::: INPUT FOR THIS TASK :::

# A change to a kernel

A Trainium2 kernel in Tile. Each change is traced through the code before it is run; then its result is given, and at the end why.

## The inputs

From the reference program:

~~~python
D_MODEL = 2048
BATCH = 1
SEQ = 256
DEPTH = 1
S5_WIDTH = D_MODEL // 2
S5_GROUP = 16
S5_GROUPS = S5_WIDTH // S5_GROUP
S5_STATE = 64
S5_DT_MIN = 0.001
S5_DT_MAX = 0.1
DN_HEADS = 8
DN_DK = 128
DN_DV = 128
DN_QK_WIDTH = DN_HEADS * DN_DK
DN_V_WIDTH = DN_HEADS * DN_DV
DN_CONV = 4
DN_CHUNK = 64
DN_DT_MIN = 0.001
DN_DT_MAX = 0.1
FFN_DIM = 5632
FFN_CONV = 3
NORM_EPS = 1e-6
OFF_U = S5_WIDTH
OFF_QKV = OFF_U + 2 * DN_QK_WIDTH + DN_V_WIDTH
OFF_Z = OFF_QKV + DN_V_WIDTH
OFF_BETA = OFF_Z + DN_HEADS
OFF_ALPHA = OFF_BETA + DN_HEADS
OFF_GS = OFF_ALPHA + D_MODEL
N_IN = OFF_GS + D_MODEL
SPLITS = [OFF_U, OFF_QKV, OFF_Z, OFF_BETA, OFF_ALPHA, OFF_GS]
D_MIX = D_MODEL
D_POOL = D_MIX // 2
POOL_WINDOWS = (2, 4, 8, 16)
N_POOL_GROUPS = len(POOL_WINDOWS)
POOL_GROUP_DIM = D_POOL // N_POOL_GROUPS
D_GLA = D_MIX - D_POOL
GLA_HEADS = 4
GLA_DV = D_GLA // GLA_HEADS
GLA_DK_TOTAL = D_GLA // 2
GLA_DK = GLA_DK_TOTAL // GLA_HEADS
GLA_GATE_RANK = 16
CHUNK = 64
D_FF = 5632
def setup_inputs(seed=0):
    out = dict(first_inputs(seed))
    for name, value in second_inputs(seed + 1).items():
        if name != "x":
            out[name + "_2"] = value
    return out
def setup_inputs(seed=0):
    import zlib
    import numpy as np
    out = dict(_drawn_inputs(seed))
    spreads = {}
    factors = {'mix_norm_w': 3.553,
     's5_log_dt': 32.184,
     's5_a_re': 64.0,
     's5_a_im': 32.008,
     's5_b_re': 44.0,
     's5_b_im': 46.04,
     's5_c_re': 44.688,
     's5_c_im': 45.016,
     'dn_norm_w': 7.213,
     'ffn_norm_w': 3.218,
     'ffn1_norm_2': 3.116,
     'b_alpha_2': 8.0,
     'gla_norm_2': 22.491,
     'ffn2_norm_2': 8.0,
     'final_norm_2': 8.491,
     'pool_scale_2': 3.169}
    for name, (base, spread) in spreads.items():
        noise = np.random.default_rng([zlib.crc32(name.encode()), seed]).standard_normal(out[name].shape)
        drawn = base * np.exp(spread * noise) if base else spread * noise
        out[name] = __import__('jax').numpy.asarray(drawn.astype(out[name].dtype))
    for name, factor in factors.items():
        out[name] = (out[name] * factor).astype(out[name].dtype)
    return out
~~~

:::
::: INPUT FOR THIS TASK :::

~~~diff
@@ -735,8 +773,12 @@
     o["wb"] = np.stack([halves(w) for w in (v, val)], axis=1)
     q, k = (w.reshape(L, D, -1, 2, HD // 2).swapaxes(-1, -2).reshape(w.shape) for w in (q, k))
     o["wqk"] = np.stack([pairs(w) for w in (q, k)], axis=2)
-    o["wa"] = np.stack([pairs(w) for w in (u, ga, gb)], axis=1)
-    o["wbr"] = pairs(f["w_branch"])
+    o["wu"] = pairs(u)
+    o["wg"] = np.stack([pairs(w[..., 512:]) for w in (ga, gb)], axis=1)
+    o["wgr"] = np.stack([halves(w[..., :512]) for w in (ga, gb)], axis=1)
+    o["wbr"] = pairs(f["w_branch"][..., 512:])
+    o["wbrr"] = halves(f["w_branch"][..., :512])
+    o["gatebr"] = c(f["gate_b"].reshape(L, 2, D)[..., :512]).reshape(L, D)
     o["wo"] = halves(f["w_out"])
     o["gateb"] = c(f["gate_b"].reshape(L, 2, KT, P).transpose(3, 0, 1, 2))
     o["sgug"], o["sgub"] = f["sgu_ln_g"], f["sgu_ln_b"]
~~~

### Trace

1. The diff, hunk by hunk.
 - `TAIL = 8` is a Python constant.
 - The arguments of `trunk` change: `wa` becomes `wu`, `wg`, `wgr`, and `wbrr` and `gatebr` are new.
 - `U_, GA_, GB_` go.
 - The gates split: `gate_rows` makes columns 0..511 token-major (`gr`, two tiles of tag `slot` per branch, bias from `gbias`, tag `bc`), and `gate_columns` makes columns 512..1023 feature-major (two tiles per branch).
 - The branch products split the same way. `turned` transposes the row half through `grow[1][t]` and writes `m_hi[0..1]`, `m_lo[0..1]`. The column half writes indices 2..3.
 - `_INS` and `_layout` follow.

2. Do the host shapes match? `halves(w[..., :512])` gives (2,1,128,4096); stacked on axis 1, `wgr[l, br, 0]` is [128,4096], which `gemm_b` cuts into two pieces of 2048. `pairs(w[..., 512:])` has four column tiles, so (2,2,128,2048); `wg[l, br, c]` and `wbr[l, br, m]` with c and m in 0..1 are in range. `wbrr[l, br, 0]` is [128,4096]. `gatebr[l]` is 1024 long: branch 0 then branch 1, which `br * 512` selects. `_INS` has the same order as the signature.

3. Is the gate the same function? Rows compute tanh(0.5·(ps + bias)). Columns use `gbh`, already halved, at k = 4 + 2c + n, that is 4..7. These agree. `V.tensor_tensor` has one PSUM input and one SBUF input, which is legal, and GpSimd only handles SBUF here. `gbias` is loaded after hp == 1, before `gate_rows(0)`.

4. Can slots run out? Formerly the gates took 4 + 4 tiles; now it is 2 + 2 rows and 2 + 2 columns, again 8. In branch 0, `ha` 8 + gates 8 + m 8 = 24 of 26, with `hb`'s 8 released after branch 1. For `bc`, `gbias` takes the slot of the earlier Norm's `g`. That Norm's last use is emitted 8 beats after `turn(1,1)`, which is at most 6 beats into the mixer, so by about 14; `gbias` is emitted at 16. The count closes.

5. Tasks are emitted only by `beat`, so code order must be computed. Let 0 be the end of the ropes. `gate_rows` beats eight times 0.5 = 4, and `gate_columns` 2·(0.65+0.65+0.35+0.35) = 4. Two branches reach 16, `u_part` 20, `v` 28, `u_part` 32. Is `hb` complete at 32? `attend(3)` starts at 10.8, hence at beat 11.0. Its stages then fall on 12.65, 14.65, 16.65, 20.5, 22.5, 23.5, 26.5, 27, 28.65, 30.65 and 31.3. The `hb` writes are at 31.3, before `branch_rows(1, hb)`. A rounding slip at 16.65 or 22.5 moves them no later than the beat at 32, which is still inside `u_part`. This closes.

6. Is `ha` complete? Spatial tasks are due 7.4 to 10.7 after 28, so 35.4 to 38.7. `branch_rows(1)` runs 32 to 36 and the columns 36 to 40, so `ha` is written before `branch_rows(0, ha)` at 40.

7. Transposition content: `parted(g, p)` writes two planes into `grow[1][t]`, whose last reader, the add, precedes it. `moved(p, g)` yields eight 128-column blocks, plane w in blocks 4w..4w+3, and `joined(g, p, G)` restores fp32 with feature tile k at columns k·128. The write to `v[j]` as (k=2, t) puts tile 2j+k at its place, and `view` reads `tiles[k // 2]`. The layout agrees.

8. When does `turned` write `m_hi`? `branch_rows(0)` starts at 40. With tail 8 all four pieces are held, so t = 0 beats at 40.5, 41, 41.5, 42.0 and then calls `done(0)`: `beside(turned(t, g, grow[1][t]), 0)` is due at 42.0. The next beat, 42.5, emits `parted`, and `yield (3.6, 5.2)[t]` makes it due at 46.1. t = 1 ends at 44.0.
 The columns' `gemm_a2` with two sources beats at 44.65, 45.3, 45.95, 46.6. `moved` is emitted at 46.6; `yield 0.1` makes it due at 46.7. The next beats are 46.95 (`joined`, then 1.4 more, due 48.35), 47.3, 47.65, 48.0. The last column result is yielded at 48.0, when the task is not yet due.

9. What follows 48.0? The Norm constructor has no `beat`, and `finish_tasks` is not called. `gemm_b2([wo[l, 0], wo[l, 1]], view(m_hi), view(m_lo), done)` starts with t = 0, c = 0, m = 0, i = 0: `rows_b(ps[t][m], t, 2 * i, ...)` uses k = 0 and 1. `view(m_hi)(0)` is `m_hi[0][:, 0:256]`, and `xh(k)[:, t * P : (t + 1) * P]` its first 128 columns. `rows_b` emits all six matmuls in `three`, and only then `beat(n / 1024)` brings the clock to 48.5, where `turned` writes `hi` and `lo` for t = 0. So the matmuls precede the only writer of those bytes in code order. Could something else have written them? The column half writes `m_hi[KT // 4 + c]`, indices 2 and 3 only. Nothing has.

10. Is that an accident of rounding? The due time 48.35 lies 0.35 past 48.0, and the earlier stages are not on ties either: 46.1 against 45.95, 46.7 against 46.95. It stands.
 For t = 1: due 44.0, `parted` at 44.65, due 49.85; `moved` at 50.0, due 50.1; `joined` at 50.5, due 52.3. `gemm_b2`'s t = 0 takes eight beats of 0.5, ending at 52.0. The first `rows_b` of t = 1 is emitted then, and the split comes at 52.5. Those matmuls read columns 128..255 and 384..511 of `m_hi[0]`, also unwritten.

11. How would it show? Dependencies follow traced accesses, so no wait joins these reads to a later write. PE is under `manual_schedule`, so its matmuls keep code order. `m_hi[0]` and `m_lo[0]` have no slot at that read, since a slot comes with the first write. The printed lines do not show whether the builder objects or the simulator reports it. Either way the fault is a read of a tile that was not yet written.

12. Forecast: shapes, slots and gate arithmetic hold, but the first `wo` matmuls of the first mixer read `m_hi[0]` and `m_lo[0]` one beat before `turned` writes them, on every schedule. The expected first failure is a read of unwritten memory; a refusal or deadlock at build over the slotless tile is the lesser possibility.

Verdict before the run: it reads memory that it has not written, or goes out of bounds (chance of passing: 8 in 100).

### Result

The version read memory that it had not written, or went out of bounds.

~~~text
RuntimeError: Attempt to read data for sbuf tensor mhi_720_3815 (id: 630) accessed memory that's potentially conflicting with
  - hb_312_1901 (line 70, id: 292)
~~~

:::

◆ ACTIVITY
Find the word "makes" in the entries above. Copy every line that has it.

◆ WRITTEN REPLY
 - The gates split: `gate_rows` makes columns 0..511 token-major (`gr`, two tiles of tag `slot` per branch, bias from `gbias`, tag `bc`), and `gate_columns` makes columns 512..1023 feature-major (two tiles per branch).
8. When does `turned` write `m_hi`? `branch_rows(0)` starts at 40. With tail 8 all four pieces are held, so t = 0 beats at 40.5, 41, 41.5, 42.0 and then calls `done(0)`: `beside(turned(t, g, grow[1][t]), 0)` is due at 42.0. The next beat, 42.5, emits `parted`, and `yield (3.6, 5.2)[t]` makes it due at 46.1. t = 1 ends at 44.0.
 The columns' `gemm_a2` with two sources beats at 44.65, 45.3, 45.95, 46.6. `moved` is emitted at 46.6; `yield 0.1` makes it due at 46.7. The next beats are 46.95 (`joined`, then 1.4 more, due 48.35), 47.3, 47.65, 48.0. The last column result is yielded at 48.0, when the task is not yet due.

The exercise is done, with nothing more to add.